[Records for processing]

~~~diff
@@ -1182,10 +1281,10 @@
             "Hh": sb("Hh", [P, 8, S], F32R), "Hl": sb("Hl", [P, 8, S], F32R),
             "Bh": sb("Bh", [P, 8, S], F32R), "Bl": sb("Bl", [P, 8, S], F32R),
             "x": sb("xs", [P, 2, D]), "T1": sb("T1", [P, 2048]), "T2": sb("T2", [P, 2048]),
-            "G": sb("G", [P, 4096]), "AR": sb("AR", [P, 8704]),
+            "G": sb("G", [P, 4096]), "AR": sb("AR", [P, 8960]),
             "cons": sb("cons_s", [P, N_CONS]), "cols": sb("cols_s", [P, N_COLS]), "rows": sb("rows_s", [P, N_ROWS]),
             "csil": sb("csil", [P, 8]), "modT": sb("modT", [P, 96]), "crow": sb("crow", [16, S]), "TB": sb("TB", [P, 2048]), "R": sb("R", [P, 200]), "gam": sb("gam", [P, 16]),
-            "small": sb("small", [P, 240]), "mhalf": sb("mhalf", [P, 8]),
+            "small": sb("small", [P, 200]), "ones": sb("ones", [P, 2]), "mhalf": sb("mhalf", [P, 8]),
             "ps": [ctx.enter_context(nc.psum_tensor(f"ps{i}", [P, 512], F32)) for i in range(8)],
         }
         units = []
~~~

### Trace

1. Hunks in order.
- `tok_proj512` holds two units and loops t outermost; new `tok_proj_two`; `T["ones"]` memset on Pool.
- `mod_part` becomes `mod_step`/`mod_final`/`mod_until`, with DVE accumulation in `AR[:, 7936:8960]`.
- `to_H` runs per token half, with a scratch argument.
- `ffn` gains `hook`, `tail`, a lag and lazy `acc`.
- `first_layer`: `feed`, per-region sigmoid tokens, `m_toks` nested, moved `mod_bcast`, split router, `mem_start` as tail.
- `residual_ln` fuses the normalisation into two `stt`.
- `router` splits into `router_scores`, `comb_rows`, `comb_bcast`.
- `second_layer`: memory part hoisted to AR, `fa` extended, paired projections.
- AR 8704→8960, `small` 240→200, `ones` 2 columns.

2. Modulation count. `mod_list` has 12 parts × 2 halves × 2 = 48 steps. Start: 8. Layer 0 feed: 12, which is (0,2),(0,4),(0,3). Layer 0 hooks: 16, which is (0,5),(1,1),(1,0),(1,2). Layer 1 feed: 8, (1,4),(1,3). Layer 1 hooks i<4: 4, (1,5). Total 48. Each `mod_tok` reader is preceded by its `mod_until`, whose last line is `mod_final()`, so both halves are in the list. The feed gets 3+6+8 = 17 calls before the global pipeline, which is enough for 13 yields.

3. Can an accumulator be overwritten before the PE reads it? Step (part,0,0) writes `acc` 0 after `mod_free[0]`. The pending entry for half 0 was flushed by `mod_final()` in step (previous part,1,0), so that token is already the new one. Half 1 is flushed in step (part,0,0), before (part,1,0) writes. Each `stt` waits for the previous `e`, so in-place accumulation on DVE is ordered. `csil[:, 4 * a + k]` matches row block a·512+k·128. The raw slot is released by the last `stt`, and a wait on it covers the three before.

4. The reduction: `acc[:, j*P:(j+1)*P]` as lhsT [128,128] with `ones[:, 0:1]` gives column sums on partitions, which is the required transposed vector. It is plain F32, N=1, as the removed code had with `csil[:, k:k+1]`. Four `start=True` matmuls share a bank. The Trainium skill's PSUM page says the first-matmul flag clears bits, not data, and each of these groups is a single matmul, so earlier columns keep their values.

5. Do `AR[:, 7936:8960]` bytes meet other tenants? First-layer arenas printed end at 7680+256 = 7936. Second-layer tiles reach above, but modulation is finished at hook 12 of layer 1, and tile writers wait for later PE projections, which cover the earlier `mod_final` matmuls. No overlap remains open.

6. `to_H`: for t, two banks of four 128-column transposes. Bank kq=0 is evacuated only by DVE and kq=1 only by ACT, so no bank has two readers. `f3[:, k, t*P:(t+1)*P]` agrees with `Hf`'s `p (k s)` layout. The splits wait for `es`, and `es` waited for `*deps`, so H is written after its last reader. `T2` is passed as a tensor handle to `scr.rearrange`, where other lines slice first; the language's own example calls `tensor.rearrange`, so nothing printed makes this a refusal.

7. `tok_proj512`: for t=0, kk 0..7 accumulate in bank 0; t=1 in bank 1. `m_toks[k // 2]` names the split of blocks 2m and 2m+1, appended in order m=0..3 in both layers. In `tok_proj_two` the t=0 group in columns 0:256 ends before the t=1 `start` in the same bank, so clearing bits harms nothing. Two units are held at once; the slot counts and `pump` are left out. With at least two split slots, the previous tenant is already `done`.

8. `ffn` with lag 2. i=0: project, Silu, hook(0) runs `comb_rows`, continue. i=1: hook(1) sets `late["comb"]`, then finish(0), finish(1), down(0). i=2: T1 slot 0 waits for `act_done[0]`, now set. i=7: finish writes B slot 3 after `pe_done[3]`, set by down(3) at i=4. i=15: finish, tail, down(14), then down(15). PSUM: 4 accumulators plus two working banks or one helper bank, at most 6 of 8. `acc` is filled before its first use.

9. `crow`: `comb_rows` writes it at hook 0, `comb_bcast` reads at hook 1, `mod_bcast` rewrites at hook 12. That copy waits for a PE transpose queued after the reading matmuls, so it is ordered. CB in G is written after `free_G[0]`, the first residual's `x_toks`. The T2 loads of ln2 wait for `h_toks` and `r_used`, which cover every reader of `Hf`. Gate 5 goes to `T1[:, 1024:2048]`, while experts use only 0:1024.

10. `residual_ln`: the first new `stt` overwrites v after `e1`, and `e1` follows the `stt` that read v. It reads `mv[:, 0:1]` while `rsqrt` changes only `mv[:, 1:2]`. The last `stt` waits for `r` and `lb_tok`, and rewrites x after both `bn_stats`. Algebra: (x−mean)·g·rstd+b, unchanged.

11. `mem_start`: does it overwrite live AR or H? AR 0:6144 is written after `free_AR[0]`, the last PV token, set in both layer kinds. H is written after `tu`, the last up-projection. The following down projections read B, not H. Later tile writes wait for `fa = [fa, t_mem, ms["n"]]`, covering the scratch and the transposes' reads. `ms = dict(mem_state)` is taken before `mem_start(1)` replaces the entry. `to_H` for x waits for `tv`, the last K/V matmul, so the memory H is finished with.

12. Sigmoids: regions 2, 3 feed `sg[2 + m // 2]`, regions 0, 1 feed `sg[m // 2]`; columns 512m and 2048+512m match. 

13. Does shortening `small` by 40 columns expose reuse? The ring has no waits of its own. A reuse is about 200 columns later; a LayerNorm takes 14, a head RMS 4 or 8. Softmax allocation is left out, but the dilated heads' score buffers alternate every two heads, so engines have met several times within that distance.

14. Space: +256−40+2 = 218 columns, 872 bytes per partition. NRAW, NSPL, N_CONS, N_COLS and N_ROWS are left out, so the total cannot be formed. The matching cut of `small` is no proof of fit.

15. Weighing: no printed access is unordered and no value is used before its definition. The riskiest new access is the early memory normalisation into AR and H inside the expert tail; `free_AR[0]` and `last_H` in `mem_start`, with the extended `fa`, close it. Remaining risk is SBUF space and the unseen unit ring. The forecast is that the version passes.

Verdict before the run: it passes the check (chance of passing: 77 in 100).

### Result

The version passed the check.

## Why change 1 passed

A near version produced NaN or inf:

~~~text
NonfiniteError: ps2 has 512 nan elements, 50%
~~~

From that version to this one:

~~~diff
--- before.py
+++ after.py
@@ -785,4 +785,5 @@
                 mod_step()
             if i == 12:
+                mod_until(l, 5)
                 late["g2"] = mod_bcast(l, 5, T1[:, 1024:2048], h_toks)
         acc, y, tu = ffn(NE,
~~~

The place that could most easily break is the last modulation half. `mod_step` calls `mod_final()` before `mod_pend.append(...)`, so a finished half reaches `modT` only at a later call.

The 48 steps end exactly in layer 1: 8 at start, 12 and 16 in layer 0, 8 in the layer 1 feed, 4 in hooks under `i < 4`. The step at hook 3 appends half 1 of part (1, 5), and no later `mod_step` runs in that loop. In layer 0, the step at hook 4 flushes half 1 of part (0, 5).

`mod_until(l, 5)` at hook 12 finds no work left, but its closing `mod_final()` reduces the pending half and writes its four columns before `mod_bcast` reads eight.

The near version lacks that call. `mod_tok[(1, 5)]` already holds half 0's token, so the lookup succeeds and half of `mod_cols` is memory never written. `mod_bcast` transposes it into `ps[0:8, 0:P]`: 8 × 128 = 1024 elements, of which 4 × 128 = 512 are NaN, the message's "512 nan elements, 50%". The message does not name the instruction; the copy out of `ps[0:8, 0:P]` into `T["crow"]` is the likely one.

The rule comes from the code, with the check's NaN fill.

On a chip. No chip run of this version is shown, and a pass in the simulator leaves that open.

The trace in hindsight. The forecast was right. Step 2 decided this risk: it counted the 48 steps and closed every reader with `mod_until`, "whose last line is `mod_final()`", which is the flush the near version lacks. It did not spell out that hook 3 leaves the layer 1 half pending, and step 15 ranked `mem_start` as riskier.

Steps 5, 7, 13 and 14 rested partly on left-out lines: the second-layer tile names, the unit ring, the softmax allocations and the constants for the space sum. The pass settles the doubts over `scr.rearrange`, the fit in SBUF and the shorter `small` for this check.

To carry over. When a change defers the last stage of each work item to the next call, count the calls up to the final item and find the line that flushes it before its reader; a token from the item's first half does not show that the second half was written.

[Directions for this task] Working from the data above, extract solely the lines from the one containing "use only 0:1024." through the one containing "Algebra: (x−mean)·g·rstd+b, unchanged.", exactly as they appear, both included.

[Answer section]
9. `crow`: `comb_rows` writes it at hook 0, `comb_bcast` reads at hook 1, `mod_bcast` rewrites at hook 12. That copy waits for a PE transpose queued after the reading matmuls, so it is ordered. CB in G is written after `free_G[0]`, the first residual's `x_toks`. The T2 loads of ln2 wait for `h_toks` and `r_used`, which cover every reader of `Hf`. Gate 5 goes to `T1[:, 1024:2048]`, while experts use only 0:1024.

10. `residual_ln`: the first new `stt` overwrites v after `e1`, and `e1` follows the `stt` that read v. It reads `mv[:, 0:1]` while `rsqrt` changes only `mv[:, 1:2]`. The last `stt` waits for `r` and `lb_tok`, and rewrites x after both `bn_stats`. Algebra: (x−mean)·g·rstd+b, unchanged.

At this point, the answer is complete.